[Start of Attachment]

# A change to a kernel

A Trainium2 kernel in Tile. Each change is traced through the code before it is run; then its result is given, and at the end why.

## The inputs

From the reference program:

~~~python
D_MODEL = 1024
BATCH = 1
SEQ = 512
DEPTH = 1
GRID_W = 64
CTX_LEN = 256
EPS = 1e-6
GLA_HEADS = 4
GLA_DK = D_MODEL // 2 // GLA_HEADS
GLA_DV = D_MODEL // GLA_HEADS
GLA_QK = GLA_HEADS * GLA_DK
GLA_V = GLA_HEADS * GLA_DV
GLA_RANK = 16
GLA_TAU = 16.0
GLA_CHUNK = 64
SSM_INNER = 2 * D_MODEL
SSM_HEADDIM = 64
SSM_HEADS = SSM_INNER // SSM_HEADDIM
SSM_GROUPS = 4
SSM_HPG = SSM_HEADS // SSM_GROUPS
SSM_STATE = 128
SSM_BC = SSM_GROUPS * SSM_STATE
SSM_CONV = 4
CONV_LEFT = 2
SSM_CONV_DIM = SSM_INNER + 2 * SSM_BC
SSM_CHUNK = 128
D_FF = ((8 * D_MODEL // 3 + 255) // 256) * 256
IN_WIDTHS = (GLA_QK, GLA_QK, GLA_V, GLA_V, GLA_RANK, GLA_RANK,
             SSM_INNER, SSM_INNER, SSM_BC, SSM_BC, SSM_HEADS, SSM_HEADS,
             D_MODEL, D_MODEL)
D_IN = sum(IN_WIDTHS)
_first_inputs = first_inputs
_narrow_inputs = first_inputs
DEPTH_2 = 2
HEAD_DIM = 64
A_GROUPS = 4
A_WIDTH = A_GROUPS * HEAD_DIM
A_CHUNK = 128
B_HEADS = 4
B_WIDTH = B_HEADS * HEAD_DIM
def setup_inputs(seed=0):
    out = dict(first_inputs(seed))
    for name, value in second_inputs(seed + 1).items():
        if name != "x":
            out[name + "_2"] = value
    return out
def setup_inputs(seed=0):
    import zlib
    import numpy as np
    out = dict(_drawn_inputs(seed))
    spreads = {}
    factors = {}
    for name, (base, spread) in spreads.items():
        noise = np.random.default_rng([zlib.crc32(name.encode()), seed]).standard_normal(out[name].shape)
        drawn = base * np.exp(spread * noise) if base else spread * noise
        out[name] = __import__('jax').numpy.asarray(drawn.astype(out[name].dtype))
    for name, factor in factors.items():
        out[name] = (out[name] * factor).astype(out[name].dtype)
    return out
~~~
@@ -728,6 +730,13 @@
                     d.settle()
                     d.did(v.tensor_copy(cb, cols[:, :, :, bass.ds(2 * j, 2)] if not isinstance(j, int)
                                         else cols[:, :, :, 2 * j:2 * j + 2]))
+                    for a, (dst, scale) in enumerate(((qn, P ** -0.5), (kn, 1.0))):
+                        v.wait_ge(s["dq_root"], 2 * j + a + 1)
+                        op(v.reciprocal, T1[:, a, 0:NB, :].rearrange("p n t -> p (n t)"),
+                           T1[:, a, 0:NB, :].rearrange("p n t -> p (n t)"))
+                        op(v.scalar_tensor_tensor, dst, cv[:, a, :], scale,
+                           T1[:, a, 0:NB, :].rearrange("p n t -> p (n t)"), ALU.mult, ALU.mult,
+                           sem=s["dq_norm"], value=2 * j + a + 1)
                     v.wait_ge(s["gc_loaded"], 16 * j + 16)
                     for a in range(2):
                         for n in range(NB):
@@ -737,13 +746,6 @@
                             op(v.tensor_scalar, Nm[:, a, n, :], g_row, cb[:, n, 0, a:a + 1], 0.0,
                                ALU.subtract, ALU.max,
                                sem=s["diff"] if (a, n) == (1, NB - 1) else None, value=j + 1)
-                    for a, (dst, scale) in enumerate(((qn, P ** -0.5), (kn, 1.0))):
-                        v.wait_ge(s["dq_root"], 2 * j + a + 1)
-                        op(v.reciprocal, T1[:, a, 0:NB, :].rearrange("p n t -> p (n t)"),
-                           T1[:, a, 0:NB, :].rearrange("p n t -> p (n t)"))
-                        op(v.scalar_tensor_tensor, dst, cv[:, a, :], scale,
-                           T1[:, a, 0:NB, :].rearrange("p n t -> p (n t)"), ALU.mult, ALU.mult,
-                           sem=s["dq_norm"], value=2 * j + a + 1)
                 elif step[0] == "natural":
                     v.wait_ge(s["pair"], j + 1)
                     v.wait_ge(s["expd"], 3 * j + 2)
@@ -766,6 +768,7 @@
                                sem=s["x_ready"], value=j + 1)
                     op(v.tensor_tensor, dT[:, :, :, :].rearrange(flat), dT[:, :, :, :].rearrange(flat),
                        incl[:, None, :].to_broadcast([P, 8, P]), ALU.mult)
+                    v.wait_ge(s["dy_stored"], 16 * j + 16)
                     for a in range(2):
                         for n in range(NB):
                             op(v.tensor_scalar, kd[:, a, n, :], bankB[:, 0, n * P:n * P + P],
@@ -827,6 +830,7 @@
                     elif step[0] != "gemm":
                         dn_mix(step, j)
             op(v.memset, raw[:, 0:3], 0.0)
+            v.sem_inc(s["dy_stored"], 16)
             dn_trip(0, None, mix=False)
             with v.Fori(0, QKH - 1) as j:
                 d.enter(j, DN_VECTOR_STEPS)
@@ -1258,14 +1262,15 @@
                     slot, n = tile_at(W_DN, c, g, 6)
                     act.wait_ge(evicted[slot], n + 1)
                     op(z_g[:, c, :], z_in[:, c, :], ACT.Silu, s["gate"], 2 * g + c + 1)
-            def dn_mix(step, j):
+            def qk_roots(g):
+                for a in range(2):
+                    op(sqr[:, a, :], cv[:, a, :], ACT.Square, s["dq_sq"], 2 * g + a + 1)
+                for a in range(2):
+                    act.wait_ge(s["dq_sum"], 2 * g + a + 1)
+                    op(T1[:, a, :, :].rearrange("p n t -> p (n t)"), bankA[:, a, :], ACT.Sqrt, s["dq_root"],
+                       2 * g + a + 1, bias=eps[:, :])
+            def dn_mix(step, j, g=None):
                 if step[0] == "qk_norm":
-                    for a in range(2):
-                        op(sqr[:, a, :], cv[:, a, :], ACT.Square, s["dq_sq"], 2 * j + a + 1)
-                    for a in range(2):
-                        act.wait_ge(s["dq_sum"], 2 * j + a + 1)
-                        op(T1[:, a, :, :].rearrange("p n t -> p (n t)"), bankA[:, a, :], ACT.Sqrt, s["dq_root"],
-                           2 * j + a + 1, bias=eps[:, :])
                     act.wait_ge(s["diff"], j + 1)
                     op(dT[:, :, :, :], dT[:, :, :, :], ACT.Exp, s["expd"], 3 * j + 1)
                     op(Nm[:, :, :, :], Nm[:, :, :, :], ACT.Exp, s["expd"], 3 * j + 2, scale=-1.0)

[End of Attachment]

Exactly how many lines in the records contain the string "factors"? Give that number alone.

## ANSWER AREA
2